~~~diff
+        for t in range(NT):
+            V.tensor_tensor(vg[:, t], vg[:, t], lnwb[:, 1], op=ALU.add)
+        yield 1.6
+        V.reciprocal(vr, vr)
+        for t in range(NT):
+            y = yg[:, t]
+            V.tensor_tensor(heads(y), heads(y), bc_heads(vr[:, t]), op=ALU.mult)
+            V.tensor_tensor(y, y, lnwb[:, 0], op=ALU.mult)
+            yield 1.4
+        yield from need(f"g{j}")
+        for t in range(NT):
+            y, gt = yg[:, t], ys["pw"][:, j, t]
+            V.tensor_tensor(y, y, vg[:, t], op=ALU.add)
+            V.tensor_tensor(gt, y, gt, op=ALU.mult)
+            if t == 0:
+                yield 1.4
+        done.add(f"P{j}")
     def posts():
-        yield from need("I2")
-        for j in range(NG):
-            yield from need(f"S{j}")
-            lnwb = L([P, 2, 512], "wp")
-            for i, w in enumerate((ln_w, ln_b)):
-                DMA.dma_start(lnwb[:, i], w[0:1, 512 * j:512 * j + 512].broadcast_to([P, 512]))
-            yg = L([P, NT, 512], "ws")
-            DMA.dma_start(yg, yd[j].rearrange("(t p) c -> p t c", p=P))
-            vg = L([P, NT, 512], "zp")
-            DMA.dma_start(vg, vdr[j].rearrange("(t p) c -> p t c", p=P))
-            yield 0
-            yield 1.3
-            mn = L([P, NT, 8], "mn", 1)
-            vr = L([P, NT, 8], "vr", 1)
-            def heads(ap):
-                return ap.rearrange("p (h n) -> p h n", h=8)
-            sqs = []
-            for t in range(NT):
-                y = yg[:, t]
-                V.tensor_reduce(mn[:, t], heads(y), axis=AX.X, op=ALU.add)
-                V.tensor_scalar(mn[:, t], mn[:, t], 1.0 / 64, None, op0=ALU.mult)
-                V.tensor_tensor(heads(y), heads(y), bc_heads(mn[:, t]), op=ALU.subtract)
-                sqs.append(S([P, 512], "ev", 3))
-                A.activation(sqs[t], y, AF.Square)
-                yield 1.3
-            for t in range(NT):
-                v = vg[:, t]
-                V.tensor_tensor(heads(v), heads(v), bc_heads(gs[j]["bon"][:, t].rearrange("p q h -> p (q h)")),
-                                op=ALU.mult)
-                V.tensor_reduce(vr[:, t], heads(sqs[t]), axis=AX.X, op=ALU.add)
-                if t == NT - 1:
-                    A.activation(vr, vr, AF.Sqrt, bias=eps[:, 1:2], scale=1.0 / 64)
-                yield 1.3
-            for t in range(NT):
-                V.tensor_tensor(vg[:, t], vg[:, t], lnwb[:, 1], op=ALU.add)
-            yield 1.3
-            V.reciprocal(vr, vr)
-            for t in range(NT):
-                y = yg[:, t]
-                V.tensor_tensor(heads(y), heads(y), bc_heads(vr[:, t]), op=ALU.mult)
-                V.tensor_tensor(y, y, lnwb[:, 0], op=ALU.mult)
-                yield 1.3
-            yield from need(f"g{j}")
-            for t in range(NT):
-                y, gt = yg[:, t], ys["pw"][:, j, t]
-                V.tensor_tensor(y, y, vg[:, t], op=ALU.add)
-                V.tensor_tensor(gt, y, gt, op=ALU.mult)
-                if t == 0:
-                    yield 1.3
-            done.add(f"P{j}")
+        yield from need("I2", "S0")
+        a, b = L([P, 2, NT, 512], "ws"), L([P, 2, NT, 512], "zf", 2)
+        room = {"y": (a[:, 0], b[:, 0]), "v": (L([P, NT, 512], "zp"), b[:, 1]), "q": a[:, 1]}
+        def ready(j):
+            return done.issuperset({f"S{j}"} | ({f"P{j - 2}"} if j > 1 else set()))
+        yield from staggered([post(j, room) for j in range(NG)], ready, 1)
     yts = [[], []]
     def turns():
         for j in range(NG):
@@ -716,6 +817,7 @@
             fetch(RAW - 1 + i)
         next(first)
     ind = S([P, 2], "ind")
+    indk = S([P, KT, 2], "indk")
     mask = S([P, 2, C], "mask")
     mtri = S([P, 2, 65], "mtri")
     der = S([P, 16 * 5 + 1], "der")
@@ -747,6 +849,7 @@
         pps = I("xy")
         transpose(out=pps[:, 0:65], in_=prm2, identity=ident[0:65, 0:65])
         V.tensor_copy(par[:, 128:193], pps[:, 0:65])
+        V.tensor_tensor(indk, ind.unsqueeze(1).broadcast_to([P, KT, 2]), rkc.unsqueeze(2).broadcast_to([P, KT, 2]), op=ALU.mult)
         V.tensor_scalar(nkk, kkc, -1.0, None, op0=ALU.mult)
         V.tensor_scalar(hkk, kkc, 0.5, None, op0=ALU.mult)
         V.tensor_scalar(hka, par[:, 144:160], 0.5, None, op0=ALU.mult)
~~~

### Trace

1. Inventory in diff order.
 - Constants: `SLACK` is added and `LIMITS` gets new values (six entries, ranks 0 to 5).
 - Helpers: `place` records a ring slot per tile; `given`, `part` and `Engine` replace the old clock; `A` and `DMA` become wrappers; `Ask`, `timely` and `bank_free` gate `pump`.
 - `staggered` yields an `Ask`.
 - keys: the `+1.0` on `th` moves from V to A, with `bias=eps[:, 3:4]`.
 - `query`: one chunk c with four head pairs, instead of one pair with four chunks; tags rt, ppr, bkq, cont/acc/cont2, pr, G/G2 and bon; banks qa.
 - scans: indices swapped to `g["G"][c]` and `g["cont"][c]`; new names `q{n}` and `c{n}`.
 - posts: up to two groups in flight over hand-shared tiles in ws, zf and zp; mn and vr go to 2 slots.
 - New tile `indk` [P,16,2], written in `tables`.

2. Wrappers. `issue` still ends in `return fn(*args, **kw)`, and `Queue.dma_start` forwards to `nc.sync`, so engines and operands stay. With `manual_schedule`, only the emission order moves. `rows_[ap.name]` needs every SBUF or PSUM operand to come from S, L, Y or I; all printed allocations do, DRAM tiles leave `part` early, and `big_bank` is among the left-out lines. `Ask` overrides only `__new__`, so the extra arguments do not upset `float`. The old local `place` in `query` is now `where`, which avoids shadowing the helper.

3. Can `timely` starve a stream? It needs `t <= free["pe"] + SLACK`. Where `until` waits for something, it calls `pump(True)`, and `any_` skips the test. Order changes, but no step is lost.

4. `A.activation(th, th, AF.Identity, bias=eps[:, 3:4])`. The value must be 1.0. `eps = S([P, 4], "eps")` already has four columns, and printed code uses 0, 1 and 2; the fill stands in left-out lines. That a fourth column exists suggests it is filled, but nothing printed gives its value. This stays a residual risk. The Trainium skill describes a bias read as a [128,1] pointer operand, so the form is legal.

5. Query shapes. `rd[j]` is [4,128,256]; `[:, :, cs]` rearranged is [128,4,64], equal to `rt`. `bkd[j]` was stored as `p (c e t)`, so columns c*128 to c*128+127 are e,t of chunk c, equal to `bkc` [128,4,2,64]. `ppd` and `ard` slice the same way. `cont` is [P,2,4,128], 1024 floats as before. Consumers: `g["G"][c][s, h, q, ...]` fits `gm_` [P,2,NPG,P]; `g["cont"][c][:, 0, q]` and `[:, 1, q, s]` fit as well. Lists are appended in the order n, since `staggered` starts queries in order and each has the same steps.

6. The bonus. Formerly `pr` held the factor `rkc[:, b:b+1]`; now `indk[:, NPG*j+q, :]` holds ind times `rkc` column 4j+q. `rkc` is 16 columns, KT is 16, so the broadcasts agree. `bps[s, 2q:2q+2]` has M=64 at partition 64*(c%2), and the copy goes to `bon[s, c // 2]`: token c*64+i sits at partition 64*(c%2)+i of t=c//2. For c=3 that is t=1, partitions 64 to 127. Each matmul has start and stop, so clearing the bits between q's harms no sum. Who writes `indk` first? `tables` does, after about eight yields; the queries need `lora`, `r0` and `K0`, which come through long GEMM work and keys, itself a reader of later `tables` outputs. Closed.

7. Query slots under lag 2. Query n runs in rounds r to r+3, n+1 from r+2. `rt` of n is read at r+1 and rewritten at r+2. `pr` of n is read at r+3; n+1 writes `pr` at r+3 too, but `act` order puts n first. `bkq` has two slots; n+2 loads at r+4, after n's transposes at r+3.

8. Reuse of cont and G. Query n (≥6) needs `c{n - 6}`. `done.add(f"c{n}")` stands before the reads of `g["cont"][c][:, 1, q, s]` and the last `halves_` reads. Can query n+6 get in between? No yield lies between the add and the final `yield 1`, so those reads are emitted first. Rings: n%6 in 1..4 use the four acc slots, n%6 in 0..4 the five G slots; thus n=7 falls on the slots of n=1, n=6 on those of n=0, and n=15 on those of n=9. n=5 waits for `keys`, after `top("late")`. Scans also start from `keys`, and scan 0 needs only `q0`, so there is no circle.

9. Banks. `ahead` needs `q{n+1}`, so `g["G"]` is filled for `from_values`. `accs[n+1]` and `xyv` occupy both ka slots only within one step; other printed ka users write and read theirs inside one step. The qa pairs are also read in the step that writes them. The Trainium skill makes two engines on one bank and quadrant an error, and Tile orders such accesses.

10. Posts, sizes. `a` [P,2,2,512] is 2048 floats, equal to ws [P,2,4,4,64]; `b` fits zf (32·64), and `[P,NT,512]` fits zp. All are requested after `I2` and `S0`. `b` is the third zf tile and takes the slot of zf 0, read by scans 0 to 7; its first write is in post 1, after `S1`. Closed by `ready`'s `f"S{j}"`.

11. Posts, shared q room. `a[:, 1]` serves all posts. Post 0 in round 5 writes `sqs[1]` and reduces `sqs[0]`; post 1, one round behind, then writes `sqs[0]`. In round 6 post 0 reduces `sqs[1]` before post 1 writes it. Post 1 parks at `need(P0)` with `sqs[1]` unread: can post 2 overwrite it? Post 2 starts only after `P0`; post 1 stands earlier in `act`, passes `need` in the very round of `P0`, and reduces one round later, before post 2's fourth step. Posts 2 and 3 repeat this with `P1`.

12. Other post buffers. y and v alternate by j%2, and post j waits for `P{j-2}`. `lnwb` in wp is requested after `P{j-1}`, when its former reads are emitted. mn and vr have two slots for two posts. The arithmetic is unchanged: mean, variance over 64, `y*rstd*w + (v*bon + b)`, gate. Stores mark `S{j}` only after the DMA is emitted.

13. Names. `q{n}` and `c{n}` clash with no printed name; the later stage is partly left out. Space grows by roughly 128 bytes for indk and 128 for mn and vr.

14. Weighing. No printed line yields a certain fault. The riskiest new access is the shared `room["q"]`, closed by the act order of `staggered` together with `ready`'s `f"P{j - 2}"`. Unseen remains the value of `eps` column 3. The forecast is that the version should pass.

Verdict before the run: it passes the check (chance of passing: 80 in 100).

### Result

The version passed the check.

WHAT NEEDS TO BE DONE: Tally how many lines in the material above hold the word "check". Write only that number.

RESULT FOR THIS EXERCISE: 2